Where the string "made" occurs in a line of the data below, that line should be copied.

Data extract: Begin

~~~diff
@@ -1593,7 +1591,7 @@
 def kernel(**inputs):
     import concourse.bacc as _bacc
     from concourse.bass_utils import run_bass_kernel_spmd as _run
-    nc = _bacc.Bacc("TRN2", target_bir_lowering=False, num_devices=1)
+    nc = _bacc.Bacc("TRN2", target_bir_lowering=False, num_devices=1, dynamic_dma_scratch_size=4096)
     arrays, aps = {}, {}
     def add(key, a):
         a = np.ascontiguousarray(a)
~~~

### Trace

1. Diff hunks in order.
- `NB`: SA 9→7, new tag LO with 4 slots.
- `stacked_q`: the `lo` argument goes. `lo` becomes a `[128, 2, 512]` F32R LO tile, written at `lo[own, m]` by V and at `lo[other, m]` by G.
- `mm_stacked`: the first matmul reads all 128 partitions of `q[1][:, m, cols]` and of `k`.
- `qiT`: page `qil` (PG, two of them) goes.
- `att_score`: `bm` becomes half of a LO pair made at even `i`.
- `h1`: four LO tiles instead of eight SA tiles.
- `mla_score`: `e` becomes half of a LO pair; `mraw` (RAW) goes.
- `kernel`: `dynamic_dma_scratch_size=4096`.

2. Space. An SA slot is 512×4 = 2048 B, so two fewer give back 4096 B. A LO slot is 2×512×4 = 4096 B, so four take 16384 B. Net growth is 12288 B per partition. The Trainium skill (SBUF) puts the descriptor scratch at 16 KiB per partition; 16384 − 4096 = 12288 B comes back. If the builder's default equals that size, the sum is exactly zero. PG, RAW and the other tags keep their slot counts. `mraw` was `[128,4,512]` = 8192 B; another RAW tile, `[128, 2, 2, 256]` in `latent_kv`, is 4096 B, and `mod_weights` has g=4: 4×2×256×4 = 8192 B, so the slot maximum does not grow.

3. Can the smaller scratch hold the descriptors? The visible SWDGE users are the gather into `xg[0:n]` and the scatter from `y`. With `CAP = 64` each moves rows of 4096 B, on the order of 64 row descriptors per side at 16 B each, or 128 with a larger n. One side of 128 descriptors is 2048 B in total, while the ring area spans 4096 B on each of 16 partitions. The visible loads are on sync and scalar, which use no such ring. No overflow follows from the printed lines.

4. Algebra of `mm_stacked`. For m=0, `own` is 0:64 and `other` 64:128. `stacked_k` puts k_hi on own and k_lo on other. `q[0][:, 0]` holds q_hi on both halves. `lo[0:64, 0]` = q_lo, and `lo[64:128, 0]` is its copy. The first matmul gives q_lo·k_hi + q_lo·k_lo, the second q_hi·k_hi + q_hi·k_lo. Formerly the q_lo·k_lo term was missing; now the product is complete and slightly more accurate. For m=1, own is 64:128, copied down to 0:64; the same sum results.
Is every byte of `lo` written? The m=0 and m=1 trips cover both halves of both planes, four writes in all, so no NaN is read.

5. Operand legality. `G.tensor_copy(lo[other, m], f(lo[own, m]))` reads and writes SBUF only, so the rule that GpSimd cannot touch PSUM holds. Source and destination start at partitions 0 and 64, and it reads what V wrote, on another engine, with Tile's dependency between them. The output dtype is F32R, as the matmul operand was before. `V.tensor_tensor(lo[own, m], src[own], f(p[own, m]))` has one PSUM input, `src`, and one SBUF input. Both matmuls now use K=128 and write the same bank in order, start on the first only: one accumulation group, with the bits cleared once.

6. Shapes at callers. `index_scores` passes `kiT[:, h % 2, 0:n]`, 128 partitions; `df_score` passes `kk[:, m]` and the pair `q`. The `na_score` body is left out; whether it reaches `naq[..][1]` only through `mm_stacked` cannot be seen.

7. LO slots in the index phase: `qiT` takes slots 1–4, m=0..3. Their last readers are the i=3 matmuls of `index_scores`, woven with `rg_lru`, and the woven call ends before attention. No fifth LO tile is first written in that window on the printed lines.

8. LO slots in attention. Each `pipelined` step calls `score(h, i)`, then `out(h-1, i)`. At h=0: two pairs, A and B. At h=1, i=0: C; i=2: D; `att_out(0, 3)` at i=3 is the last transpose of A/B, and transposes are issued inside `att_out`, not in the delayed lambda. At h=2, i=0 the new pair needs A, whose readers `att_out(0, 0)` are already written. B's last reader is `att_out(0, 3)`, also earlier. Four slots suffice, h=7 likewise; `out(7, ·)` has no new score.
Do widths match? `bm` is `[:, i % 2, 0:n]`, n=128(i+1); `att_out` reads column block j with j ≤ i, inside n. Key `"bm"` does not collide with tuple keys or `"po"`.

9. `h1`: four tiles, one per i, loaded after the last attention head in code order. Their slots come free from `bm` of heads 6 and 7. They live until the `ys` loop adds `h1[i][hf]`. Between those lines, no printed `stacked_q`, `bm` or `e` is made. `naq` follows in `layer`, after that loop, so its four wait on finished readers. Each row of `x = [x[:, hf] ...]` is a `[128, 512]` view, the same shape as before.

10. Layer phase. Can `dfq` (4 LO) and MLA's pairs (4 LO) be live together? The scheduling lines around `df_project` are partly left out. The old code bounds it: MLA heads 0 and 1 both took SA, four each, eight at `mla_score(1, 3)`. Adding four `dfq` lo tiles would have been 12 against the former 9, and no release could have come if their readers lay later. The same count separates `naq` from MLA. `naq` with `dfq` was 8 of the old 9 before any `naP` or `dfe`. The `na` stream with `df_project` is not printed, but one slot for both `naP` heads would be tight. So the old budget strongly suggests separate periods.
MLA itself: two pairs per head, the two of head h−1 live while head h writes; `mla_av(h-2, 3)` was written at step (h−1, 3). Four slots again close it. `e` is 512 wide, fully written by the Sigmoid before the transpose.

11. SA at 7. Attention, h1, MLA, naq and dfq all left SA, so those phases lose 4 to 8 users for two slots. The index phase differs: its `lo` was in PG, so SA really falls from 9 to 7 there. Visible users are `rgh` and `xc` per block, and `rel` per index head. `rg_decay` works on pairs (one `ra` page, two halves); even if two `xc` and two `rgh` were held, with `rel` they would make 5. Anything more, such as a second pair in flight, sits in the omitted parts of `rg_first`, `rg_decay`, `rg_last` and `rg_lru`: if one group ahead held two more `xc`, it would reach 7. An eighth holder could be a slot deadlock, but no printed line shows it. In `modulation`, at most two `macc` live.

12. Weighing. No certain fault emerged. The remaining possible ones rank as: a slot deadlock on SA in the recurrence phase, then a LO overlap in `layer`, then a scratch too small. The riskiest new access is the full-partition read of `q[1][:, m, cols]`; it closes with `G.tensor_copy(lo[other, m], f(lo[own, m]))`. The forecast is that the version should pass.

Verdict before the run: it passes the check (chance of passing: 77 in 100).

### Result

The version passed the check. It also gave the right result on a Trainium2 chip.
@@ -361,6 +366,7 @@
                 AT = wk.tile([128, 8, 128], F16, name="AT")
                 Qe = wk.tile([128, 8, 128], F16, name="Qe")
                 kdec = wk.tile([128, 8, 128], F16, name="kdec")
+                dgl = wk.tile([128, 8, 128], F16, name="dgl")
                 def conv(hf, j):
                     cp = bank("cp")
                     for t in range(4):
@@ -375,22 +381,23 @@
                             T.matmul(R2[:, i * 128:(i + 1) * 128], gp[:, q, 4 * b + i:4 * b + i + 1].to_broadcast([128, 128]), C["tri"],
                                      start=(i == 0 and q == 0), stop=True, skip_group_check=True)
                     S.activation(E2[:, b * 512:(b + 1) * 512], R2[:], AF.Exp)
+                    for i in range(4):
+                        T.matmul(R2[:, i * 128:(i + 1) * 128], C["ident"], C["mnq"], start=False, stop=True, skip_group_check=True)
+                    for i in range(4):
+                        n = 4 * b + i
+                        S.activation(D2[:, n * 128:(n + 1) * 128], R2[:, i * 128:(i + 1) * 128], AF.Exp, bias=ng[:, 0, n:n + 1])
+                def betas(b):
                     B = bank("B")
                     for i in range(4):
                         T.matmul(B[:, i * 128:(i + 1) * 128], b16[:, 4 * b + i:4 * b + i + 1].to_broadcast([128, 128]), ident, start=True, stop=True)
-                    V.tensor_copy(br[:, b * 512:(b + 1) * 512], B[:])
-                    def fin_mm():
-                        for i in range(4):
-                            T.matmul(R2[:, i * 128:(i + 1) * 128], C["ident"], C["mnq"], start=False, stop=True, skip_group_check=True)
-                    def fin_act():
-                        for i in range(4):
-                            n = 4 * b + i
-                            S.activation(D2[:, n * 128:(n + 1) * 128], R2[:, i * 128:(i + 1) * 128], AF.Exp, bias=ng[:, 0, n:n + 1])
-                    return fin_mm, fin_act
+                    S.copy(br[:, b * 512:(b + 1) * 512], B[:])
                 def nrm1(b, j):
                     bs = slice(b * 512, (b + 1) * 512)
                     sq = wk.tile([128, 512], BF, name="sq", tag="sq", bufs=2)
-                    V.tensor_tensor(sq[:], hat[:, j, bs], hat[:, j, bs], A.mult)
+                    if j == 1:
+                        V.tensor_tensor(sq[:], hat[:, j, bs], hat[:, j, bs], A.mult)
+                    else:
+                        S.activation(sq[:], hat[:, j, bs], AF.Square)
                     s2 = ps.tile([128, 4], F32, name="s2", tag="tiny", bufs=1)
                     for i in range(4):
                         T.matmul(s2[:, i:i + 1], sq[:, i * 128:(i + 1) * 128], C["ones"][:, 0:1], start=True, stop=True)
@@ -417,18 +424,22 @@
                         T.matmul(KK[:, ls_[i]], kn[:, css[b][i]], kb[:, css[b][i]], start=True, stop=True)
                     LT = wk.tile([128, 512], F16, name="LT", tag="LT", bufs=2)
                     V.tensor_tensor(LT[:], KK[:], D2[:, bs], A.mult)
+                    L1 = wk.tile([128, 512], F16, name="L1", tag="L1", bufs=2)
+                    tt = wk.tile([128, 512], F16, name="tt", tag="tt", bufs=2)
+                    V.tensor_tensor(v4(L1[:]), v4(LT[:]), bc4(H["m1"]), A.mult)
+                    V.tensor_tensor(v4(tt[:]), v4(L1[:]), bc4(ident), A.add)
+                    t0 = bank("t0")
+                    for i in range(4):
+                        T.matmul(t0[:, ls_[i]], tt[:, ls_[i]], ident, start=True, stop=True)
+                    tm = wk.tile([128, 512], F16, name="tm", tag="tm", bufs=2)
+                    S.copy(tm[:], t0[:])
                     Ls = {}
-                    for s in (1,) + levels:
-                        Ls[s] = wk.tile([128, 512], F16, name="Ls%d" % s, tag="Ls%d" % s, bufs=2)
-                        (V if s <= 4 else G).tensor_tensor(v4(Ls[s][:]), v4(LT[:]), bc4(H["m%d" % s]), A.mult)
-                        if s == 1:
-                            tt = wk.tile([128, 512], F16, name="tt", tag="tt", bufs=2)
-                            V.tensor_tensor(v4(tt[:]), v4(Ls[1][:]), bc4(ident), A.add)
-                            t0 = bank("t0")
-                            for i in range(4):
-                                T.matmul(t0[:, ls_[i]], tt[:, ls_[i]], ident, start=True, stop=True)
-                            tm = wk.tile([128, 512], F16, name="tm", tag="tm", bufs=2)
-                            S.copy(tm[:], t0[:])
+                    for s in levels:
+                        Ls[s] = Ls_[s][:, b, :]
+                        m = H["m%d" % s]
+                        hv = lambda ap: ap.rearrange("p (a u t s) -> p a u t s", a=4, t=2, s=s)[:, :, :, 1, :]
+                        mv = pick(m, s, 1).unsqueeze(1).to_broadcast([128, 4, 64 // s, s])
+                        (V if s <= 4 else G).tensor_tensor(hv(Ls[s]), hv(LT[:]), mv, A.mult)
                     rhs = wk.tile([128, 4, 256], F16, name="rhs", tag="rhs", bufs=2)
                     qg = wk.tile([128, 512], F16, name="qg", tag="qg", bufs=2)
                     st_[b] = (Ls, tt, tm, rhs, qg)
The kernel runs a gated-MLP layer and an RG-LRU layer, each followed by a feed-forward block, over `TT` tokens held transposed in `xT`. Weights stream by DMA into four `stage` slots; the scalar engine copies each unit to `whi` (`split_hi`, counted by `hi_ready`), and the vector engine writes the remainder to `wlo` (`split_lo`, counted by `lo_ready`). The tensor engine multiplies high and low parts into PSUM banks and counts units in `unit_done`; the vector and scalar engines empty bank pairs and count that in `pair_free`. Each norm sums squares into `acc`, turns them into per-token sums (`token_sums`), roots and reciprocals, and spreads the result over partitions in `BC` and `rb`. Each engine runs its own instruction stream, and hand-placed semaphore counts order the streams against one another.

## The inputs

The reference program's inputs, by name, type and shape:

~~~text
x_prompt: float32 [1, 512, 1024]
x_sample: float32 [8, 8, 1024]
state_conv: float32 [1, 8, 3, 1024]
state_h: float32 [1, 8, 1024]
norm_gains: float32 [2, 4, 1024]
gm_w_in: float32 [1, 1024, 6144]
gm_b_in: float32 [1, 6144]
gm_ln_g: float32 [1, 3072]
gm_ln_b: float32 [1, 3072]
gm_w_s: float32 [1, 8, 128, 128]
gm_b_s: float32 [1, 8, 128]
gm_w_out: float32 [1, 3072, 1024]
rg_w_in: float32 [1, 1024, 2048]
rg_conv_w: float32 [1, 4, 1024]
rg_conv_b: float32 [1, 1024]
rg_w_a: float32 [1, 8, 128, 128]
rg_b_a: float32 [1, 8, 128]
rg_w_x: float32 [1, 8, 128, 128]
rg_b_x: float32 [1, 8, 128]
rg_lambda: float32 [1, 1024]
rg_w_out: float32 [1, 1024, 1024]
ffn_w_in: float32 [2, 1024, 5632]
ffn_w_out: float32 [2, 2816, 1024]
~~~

Data extract: End

**Response:**
- `att_score`: `bm` becomes half of a LO pair made at even `i`.
9. `h1`: four tiles, one per i, loaded after the last attention head in code order. Their slots come free from `bm` of heads 6 and 7. They live until the `ys` loop adds `h1[i][hf]`. Between those lines, no printed `stacked_q`, `bm` or `e` is made. `naq` follows in `layer`, after that loop, so its four wait on finished readers. Each row of `x = [x[:, hf] ...]` is a `[128, 512]` view, the same shape as before.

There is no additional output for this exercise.